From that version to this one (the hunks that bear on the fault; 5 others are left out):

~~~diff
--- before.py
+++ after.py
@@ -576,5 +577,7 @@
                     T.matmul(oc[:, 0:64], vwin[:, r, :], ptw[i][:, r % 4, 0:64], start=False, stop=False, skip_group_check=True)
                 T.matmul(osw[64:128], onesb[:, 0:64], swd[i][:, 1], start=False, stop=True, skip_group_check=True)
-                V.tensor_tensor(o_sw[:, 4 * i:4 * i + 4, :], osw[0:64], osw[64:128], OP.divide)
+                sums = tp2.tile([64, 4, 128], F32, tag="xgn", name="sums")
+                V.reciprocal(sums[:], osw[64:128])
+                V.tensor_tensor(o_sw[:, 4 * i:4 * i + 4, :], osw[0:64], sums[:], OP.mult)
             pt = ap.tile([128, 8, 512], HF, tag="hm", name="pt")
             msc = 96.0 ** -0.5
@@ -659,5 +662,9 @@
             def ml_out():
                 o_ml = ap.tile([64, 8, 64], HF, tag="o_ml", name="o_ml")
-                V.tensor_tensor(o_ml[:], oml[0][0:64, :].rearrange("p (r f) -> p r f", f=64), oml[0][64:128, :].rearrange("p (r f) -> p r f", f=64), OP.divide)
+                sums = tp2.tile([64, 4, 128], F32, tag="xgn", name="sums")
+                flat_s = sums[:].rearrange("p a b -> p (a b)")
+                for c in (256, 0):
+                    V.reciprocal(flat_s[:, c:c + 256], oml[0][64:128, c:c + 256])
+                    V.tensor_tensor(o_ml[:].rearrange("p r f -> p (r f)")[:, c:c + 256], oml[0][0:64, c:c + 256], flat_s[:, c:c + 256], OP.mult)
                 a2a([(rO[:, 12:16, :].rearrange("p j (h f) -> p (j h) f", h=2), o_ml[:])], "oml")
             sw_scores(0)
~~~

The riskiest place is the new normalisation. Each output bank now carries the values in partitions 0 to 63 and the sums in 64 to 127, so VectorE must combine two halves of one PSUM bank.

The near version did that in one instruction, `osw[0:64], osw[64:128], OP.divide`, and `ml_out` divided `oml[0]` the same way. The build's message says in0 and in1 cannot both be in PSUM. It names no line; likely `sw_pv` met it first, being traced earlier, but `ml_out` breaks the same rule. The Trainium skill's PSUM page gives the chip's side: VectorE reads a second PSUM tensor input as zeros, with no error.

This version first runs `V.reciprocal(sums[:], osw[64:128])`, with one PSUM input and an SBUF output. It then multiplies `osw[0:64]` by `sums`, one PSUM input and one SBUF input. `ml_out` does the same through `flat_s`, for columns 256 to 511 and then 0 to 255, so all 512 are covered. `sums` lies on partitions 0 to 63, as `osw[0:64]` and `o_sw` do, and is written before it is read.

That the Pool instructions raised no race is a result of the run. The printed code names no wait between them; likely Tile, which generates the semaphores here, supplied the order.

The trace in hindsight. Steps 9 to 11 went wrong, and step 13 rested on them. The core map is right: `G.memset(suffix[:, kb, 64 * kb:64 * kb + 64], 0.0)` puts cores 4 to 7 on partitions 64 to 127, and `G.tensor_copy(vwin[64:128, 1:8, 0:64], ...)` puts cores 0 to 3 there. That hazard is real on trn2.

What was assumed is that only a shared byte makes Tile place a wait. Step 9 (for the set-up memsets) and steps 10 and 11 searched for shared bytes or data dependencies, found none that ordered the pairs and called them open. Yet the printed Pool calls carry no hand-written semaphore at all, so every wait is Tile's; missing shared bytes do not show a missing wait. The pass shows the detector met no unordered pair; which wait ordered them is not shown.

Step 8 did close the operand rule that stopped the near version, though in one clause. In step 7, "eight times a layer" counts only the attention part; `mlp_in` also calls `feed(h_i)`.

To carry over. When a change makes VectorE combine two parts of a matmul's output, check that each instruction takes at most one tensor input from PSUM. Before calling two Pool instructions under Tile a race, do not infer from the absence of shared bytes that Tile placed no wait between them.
----
-- TRY IT --
The response has to match the data exactly, line for line.

-- YOUR RESPONSE --
From that version to this one (the hunks that bear on the fault; 5 others are left out):

~~~diff
--- before.py
+++ after.py
@@ -576,5 +577,7 @@
                     T.matmul(oc[:, 0:64], vwin[:, r, :], ptw[i][:, r % 4, 0:64], start=False, stop=False, skip_group_check=True)
                 T.matmul(osw[64:128], onesb[:, 0:64], swd[i][:, 1], start=False, stop=True, skip_group_check=True)
-                V.tensor_tensor(o_sw[:, 4 * i:4 * i + 4, :], osw[0:64], osw[64:128], OP.divide)
+                sums = tp2.tile([64, 4, 128], F32, tag="xgn", name="sums")
+                V.reciprocal(sums[:], osw[64:128])
+                V.tensor_tensor(o_sw[:, 4 * i:4 * i + 4, :], osw[0:64], sums[:], OP.mult)
             pt = ap.tile([128, 8, 512], HF, tag="hm", name="pt")
             msc = 96.0 ** -0.5
@@ -659,5 +662,9 @@
             def ml_out():
                 o_ml = ap.tile([64, 8, 64], HF, tag="o_ml", name="o_ml")
-                V.tensor_tensor(o_ml[:], oml[0][0:64, :].rearrange("p (r f) -> p r f", f=64), oml[0][64:128, :].rearrange("p (r f) -> p r f", f=64), OP.divide)
+                sums = tp2.tile([64, 4, 128], F32, tag="xgn", name="sums")
+                flat_s = sums[:].rearrange("p a b -> p (a b)")
+                for c in (256, 0):
+                    V.reciprocal(flat_s[:, c:c + 256], oml[0][64:128, c:c + 256])
+                    V.tensor_tensor(o_ml[:].rearrange("p r f -> p (r f)")[:, c:c + 256], oml[0][0:64, c:c + 256], flat_s[:, c:c + 256], OP.mult)
                 a2a([(rO[:, 12:16, :].rearrange("p j (h f) -> p (j h) f", h=2), o_ml[:])], "oml")
             sw_scores(0)
~~~

The riskiest place is the new normalisation. Each output bank now carries the values in partitions 0 to 63 and the sums in 64 to 127, so VectorE must combine two halves of one PSUM bank.

The near version did that in one instruction, `osw[0:64], osw[64:128], OP.divide`, and `ml_out` divided `oml[0]` the same way. The build's message says in0 and in1 cannot both be in PSUM. It names no line; likely `sw_pv` met it first, being traced earlier, but `ml_out` breaks the same rule. The Trainium skill's PSUM page gives the chip's side: VectorE reads a second PSUM tensor input as zeros, with no error.

This version first runs `V.reciprocal(sums[:], osw[64:128])`, with one PSUM input and an SBUF output. It then multiplies `osw[0:64]` by `sums`, one PSUM input and one SBUF input. `ml_out` does the same through `flat_s`, for columns 256 to 511 and then 0 to 255, so all 512 are covered. `sums` lies on partitions 0 to 63, as `osw[0:64]` and `o_sw` do, and is written before it is read.

That the Pool instructions raised no race is a result of the run. The printed code names no wait between them; likely Tile, which generates the semaphores here, supplied the order.

The trace in hindsight. Steps 9 to 11 went wrong, and step 13 rested on them. The core map is right: `G.memset(suffix[:, kb, 64 * kb:64 * kb + 64], 0.0)` puts cores 4 to 7 on partitions 64 to 127, and `G.tensor_copy(vwin[64:128, 1:8, 0:64], ...)` puts cores 0 to 3 there. That hazard is real on trn2.

What was assumed is that only a shared byte makes Tile place a wait. Step 9 (for the set-up memsets) and steps 10 and 11 searched for shared bytes or data dependencies, found none that ordered the pairs and called them open. Yet the printed Pool calls carry no hand-written semaphore at all, so every wait is Tile's; missing shared bytes do not show a missing wait. The pass shows the detector met no unordered pair; which wait ordered them is not shown.

Step 8 did close the operand rule that stopped the near version, though in one clause. In step 7, "eight times a layer" counts only the attention part; `mlp_in` also calls `feed(h_i)`.

To carry over. When a change makes VectorE combine two parts of a matmul's output, check that each instruction takes at most one tensor input from PSUM. Before calling two Pool instructions under Tile a race, do not infer from the absence of shared bytes that Tile placed no wait between them.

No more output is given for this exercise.